··· EXTRACTED INFORMATION

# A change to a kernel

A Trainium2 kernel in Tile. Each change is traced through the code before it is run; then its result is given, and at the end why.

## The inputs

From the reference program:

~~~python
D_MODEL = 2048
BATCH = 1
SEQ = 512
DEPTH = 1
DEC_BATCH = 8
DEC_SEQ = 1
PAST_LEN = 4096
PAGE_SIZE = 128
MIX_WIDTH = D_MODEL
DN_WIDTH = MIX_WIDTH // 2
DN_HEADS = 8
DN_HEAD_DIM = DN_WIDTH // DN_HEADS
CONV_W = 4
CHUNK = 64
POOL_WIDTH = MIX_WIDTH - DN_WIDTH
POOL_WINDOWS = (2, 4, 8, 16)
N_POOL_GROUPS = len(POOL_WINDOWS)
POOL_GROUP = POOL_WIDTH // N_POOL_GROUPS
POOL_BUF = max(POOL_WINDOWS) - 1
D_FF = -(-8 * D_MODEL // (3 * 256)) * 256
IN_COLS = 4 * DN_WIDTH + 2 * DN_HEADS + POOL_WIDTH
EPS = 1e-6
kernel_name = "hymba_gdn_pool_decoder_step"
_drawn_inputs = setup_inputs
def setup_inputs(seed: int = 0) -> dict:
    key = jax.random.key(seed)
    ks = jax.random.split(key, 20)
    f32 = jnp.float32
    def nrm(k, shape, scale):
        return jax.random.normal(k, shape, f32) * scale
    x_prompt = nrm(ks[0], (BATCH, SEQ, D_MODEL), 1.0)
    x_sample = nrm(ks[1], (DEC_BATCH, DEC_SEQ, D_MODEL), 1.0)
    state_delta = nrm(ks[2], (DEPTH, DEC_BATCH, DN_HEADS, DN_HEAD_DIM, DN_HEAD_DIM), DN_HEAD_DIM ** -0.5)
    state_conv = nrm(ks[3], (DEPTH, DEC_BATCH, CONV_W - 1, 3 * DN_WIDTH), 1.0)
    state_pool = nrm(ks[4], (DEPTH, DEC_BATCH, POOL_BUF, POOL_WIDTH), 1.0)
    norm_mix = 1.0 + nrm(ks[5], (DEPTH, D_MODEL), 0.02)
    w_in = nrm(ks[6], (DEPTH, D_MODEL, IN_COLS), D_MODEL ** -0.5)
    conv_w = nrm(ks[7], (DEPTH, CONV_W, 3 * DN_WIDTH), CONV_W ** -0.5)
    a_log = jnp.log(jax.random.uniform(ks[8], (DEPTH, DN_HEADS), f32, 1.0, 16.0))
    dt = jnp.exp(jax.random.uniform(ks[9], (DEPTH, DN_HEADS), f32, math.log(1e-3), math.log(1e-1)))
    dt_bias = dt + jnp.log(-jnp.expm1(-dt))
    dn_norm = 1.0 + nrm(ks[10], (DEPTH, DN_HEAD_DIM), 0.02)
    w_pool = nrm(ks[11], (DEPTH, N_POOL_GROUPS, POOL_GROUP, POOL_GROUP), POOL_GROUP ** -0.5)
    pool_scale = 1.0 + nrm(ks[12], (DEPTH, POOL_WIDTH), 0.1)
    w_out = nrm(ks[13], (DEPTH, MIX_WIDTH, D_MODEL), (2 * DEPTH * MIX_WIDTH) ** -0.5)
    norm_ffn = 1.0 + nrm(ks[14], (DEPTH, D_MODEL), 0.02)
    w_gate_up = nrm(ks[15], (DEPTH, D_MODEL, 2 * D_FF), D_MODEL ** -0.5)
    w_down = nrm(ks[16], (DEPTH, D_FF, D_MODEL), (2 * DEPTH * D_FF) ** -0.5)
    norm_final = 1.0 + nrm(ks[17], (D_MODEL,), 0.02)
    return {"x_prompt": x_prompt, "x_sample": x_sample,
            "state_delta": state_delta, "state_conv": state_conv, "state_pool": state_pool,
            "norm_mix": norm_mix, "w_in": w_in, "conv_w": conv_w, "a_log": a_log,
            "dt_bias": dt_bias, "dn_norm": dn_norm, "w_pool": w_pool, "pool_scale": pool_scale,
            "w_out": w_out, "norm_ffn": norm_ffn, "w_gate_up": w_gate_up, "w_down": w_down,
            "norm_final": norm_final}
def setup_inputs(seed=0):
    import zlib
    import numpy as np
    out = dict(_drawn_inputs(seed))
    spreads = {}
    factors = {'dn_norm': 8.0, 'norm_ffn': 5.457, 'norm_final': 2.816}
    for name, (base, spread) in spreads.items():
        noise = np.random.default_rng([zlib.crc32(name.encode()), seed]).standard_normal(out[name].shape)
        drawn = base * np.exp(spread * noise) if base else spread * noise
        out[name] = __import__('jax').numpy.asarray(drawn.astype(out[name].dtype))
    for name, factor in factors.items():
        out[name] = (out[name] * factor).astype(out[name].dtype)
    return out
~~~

······

YOUR OBJECTIVE: Check each line of the listing above. Copy the ones with the word "change".

TASK ANSWER:
# A change to a kernel
A Trainium2 kernel in Tile. Each change is traced through the code before it is run; then its result is given, and at the end why.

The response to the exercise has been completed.